→ What you will do: Write out again, please, the records below from the first line to the line holding "stop=extra is None)", inclusive, and nothing else.

Data provided Block Start

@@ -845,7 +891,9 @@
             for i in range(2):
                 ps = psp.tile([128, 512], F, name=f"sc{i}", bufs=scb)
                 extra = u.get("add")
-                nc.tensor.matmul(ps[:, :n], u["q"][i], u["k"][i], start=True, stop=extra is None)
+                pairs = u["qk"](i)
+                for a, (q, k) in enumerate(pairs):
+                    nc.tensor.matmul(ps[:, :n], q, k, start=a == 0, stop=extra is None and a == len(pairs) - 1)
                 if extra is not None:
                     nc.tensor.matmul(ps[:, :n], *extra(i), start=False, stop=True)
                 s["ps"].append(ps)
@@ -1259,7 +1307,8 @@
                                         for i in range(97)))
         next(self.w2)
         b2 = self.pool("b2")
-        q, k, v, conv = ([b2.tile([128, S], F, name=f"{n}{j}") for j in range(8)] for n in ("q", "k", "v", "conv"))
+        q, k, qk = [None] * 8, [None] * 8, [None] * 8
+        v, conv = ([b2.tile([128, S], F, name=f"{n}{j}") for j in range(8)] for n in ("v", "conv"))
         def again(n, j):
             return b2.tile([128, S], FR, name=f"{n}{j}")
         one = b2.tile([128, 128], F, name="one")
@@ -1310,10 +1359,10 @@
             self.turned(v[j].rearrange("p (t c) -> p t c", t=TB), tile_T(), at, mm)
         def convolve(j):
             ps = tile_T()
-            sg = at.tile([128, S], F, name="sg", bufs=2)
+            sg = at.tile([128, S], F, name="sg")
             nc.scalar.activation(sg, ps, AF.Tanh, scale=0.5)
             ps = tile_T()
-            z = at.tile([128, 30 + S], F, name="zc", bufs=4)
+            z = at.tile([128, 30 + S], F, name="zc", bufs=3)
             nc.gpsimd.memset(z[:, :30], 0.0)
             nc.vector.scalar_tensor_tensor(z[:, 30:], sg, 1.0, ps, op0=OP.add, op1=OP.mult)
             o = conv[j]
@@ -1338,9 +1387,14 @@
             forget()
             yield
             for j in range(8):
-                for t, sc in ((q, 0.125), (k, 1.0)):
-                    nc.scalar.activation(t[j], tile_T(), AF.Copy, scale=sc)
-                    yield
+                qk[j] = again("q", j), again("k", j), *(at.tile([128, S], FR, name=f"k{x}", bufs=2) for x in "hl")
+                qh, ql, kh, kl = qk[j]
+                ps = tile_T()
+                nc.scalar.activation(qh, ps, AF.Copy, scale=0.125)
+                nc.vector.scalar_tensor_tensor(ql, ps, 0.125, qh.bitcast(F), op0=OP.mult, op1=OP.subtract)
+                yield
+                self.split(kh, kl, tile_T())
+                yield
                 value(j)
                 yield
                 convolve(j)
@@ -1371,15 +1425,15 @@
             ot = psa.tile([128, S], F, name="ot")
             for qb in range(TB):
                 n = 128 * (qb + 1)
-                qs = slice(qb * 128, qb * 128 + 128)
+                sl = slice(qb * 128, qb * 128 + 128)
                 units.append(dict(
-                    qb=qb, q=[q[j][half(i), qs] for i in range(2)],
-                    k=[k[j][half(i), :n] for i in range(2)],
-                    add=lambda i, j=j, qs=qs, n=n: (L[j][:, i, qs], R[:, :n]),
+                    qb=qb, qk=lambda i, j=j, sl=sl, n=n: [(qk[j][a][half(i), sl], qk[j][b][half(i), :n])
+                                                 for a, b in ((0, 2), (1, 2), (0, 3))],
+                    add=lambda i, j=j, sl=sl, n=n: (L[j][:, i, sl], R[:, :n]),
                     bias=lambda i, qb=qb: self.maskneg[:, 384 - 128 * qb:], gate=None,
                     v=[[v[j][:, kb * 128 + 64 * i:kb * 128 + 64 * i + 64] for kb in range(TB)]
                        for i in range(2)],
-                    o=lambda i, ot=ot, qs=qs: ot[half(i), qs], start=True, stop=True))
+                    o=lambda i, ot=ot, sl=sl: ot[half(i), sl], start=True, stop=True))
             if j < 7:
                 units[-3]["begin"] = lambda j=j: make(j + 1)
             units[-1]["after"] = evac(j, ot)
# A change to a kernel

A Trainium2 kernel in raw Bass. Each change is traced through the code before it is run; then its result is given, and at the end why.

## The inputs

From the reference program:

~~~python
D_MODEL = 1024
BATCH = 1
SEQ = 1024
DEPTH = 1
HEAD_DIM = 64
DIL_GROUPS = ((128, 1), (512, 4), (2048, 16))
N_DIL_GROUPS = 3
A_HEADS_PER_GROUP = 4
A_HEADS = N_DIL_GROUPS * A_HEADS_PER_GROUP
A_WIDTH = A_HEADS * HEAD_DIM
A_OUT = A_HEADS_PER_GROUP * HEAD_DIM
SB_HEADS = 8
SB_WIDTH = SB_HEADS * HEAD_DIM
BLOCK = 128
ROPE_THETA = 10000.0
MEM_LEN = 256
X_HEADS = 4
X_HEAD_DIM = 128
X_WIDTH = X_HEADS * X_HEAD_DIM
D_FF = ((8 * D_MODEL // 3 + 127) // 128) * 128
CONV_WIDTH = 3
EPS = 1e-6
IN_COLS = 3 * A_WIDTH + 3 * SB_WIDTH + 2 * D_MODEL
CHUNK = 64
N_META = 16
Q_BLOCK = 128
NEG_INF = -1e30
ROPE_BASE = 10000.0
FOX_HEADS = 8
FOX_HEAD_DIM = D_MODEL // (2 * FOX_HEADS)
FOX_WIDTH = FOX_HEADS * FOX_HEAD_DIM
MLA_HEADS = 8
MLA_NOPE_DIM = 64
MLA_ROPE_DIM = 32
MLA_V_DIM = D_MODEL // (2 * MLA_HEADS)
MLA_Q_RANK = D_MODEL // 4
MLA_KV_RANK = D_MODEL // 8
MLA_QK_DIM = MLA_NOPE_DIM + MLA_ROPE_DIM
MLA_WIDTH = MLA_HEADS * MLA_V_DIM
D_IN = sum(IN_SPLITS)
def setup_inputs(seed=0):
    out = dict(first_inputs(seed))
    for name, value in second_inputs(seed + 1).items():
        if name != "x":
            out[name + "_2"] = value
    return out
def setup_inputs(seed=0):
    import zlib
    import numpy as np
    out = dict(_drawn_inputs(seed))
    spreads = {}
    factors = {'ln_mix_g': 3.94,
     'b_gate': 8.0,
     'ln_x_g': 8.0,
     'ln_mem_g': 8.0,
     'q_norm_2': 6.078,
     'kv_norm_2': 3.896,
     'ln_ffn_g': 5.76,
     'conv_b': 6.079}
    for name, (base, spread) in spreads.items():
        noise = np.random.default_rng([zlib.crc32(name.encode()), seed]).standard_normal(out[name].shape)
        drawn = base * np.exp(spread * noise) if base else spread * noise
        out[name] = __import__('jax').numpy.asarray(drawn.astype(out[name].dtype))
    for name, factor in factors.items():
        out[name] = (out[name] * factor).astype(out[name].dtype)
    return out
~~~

Data provided Block End

→ Your response:
@@ -845,7 +891,9 @@
             for i in range(2):
                 ps = psp.tile([128, 512], F, name=f"sc{i}", bufs=scb)
                 extra = u.get("add")
-                nc.tensor.matmul(ps[:, :n], u["q"][i], u["k"][i], start=True, stop=extra is None)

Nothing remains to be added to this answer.